▶ [Directions]: Among the lines of data below, reproduce only those from the one with "8 * n + j)], fn)" through the one with "A second place", exactly as they stand, both ends included.

Dataset excerpts below:

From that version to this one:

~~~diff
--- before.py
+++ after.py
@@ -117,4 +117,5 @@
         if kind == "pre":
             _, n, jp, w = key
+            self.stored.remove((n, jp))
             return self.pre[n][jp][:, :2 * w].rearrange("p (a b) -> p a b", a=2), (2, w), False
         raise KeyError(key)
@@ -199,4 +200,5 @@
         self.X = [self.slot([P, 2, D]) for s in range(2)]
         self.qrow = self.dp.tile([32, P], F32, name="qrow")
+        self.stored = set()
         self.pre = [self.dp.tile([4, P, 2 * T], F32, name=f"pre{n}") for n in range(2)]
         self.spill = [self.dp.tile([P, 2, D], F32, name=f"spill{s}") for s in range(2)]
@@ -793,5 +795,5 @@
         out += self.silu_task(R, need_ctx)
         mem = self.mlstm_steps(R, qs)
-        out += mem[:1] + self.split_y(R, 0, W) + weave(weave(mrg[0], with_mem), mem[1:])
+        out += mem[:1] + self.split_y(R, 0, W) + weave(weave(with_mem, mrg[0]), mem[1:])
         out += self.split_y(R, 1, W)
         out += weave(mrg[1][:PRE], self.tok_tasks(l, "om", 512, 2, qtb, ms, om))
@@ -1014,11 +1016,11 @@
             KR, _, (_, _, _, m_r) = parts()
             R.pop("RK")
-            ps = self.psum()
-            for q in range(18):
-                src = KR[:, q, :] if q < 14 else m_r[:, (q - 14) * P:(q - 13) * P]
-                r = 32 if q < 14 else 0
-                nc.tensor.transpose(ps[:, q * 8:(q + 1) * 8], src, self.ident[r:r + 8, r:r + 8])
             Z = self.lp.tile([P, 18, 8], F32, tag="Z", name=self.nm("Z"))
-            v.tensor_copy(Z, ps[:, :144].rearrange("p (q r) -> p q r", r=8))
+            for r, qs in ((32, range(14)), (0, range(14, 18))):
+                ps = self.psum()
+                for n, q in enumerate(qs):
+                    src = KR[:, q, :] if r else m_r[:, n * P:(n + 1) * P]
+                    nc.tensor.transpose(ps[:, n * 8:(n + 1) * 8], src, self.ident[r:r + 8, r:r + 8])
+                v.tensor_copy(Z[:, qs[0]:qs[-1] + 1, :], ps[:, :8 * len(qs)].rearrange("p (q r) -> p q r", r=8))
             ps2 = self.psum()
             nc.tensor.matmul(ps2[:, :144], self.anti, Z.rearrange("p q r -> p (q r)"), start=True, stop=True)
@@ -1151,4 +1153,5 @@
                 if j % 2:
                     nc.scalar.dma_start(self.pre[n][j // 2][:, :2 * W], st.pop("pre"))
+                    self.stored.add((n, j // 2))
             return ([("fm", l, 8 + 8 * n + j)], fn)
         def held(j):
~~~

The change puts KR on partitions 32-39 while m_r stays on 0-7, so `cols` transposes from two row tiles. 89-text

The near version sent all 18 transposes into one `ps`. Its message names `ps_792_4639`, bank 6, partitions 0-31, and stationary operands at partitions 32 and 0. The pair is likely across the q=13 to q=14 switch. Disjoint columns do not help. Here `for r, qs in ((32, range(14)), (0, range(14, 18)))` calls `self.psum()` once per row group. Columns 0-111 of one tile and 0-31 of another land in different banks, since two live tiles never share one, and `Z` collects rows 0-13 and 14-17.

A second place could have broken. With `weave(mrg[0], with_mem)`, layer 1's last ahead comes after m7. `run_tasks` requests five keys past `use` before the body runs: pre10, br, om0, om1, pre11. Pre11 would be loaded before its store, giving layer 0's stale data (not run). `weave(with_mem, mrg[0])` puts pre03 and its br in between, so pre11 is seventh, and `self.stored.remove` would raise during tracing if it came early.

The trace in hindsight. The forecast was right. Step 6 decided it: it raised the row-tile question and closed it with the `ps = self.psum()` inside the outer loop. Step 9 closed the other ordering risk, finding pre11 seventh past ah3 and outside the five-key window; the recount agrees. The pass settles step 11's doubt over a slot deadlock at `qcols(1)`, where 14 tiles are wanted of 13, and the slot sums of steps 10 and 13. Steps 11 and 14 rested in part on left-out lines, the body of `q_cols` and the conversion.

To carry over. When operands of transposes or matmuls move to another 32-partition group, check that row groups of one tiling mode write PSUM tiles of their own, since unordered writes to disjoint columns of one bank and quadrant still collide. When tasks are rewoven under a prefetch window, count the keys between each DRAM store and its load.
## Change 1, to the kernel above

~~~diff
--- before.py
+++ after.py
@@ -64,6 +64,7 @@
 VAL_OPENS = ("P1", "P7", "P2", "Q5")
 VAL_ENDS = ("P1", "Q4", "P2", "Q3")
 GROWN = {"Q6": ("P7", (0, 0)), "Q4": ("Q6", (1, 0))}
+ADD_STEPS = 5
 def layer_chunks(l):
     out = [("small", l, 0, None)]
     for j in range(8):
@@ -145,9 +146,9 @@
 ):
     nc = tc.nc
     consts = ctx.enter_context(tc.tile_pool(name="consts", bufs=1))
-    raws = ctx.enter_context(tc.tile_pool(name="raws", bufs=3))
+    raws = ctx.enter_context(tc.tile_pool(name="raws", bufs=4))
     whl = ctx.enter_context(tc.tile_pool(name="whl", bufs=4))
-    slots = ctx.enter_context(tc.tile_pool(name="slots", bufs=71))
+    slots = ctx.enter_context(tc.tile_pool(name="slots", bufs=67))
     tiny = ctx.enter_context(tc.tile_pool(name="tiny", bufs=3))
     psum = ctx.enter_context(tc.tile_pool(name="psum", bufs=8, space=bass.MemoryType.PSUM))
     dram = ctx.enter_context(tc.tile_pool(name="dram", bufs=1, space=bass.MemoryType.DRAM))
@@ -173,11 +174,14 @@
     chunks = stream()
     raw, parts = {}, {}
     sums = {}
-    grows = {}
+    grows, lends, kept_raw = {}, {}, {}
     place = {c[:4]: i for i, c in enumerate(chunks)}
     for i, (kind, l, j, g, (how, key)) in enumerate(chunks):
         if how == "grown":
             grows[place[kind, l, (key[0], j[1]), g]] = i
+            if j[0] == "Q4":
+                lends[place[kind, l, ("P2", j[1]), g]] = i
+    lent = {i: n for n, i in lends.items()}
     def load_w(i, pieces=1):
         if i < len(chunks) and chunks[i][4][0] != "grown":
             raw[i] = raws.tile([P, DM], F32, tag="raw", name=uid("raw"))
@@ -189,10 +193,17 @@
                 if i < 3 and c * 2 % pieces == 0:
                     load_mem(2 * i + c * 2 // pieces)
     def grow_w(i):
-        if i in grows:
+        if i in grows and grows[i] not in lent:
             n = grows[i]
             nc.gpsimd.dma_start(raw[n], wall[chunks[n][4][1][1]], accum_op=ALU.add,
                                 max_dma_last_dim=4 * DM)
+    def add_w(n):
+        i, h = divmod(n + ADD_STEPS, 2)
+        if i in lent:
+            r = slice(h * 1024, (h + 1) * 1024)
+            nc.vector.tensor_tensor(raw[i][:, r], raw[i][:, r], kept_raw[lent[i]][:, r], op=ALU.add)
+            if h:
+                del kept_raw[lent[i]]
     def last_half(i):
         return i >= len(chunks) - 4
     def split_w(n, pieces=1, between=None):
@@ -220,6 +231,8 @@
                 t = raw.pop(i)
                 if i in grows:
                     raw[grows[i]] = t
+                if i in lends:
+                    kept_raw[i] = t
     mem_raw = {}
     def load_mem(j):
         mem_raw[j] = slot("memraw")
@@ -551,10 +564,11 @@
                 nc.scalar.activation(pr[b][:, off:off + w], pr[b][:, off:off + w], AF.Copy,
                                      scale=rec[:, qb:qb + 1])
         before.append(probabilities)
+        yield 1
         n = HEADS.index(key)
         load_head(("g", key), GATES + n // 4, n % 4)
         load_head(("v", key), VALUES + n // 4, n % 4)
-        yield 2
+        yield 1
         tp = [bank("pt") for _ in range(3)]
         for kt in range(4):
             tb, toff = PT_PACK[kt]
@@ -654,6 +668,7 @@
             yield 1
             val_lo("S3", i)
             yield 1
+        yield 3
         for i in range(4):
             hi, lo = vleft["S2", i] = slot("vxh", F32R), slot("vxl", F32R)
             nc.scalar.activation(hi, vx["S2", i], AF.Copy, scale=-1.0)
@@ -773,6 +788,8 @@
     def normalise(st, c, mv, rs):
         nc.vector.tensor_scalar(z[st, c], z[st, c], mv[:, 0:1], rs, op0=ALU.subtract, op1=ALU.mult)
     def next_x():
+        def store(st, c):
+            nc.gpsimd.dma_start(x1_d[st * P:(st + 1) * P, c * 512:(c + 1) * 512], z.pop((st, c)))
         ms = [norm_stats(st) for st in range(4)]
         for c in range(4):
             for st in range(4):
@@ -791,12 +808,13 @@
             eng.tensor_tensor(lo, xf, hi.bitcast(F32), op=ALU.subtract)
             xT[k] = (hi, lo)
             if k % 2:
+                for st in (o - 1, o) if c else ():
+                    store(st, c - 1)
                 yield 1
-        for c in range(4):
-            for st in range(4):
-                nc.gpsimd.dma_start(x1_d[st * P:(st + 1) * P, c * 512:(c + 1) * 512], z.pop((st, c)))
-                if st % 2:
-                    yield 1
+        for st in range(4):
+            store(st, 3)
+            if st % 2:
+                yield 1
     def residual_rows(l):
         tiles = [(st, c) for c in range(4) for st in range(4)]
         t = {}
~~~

End of Dataset excerpts.

▶ [The completed task]:
             return ([("fm", l, 8 + 8 * n + j)], fn)
         def held(j):
~~~

The change puts KR on partitions 32-39 while m_r stays on 0-7, so `cols` transposes from two row tiles. 89-text

The near version sent all 18 transposes into one `ps`. Its message names `ps_792_4639`, bank 6, partitions 0-31, and stationary operands at partitions 32 and 0. The pair is likely across the q=13 to q=14 switch. Disjoint columns do not help. Here `for r, qs in ((32, range(14)), (0, range(14, 18)))` calls `self.psum()` once per row group. Columns 0-111 of one tile and 0-31 of another land in different banks, since two live tiles never share one, and `Z` collects rows 0-13 and 14-17.

A second place could have broken. With `weave(mrg[0], with_mem)`, layer 1's last ahead comes after m7. `run_tasks` requests five keys past `use` before the body runs: pre10, br, om0, om1, pre11. Pre11 would be loaded before its store, giving layer 0's stale data (not run). `weave(with_mem, mrg[0])` puts pre03 and its br in between, so pre11 is seventh, and `self.stored.remove` would raise during tracing if it came early.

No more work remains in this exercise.